_Your task:_ Please give, word for word, the line containing "core 0 I-4651: parked" and every line that comes after it in the data below.

_Supplied records:_
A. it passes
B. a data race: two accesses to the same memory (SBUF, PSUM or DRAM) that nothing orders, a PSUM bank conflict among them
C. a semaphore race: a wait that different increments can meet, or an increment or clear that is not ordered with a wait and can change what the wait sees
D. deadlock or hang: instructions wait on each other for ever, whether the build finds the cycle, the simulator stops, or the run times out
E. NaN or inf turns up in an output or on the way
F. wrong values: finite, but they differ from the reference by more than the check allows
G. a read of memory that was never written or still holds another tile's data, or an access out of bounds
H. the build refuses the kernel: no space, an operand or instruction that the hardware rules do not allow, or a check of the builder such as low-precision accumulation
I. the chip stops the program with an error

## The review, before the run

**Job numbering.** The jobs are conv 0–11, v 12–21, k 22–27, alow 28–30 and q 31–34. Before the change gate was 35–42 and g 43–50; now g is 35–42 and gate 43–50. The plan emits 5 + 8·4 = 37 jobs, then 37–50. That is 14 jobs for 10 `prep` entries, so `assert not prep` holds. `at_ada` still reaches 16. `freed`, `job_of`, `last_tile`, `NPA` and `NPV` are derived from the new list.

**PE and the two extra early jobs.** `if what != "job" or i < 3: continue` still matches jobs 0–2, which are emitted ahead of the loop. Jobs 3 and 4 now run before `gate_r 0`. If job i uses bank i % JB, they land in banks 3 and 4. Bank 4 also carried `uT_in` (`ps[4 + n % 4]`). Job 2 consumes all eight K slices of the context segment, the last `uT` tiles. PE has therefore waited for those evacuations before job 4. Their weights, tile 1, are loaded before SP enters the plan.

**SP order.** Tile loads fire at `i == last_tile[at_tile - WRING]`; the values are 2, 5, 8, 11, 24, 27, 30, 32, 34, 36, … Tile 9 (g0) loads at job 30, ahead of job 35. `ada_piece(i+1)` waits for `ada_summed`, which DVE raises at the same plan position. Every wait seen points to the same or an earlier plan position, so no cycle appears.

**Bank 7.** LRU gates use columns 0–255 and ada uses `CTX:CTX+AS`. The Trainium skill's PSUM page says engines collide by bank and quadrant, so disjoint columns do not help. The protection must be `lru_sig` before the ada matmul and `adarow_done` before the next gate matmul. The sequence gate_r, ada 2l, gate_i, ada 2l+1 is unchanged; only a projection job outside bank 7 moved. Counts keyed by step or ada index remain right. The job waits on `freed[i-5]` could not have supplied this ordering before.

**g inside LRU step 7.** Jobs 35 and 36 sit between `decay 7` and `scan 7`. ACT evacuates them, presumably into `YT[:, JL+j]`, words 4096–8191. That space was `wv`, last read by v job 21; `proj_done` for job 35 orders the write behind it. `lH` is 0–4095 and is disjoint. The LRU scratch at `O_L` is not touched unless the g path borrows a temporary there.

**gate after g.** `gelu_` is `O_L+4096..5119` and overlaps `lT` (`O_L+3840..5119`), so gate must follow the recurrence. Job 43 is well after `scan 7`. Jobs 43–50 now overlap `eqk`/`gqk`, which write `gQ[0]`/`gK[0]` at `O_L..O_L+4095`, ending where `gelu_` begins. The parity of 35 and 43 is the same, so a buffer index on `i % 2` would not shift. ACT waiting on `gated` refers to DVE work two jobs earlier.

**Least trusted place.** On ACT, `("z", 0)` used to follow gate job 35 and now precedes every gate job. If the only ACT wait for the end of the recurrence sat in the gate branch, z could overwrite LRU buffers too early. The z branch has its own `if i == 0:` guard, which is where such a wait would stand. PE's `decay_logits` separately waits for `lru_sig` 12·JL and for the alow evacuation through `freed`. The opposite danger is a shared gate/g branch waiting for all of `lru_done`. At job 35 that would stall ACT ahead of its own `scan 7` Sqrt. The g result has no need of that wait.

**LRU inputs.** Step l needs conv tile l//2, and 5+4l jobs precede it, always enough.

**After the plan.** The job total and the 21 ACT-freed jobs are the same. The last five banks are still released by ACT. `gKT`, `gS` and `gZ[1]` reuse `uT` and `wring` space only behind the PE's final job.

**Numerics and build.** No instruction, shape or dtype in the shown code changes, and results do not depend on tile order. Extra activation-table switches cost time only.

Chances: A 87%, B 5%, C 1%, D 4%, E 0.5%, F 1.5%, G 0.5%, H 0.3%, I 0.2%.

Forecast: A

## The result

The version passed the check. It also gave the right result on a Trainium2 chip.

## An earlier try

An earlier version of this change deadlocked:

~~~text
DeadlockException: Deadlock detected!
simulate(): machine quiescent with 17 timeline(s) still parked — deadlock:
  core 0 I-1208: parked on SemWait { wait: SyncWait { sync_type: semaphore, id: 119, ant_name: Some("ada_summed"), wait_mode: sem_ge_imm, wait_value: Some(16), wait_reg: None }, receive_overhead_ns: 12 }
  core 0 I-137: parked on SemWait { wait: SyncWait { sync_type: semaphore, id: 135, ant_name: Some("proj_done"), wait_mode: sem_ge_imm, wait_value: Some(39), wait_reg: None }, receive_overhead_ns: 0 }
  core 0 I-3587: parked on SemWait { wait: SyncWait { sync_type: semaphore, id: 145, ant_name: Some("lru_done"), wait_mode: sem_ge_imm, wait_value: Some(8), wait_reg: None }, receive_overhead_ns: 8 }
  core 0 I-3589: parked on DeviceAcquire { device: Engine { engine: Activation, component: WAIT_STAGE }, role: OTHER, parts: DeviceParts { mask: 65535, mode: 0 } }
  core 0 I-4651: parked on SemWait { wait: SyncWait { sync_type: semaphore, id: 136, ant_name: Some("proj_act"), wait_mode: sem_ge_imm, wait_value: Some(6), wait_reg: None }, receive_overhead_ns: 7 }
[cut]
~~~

_Response box:_
  core 0 I-4651: parked on SemWait { wait: SyncWait { sync_type: semaphore, id: 136, ant_name: Some("proj_act"), wait_mode: sem_ge_imm, wait_value: Some(6), wait_reg: None }, receive_overhead_ns: 7 }
[cut]
~~~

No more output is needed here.